» **What you need to do**
Retrieve all lines below that have the string "factors".
----- Given data
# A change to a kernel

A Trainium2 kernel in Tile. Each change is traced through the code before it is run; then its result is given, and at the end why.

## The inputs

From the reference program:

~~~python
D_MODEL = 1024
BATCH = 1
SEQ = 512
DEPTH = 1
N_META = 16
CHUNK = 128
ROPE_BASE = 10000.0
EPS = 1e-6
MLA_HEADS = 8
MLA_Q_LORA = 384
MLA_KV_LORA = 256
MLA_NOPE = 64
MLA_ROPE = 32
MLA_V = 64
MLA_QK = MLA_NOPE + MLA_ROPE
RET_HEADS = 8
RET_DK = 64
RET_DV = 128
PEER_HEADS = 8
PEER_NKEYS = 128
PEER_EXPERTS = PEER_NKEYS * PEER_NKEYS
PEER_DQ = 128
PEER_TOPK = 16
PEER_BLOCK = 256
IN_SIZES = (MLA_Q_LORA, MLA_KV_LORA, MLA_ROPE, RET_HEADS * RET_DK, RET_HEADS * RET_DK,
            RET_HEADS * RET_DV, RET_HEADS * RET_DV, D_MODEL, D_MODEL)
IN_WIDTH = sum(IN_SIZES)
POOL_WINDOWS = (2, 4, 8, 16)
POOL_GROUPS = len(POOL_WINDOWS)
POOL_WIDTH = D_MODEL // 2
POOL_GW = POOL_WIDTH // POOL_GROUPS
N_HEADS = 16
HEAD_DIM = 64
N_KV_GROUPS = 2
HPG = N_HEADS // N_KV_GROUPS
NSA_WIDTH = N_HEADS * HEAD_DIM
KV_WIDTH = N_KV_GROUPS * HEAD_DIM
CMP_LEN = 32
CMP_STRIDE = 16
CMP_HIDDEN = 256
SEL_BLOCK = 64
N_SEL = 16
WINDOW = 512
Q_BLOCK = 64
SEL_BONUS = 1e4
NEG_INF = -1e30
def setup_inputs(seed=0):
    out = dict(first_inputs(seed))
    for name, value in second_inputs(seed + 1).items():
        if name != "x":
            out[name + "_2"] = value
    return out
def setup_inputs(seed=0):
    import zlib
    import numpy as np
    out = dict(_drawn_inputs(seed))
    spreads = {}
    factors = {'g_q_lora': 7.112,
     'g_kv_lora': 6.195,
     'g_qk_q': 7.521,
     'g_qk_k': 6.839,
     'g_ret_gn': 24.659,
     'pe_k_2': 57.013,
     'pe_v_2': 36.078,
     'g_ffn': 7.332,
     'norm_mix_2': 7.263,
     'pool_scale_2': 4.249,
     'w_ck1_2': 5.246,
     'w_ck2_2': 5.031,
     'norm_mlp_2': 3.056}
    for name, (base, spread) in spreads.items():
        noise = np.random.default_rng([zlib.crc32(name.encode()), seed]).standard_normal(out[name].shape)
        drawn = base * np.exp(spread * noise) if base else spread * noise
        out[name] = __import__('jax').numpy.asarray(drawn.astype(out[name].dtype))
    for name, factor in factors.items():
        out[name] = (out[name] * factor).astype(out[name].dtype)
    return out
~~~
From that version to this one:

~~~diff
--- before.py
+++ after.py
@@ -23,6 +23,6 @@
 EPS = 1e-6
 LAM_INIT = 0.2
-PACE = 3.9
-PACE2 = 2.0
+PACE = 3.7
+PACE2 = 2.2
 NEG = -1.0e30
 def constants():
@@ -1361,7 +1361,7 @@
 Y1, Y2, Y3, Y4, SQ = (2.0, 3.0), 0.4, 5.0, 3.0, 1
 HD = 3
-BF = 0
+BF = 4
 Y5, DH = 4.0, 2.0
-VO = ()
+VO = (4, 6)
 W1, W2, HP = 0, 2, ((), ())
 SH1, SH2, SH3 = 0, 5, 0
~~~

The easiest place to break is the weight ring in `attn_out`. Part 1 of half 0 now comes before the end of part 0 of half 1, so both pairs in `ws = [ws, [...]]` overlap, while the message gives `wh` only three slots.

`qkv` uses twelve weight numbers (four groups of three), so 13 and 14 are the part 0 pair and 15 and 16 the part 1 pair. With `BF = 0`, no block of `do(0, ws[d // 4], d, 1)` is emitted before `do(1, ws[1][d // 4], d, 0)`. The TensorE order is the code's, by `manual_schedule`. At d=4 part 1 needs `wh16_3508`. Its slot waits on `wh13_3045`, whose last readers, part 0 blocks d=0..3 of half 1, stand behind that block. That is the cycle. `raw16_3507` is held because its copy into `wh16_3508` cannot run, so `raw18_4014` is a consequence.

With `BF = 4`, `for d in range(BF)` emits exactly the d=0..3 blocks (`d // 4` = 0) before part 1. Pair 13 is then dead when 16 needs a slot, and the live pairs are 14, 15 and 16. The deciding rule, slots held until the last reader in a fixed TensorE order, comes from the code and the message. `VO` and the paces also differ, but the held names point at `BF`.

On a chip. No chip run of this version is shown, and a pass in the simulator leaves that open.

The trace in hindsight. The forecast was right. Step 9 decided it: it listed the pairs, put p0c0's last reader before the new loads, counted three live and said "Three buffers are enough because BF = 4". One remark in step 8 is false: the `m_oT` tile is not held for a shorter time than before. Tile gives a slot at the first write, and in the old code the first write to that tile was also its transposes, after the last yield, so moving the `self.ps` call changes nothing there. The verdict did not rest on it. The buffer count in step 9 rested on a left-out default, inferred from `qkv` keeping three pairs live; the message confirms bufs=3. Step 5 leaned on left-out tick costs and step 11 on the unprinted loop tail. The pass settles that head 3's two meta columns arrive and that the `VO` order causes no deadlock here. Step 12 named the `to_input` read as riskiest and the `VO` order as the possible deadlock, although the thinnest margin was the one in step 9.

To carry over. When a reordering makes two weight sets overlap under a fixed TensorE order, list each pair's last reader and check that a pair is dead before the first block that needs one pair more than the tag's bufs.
----------
» **Exercise response**
    factors = {'g_q_lora': 7.112,
    for name, factor in factors.items():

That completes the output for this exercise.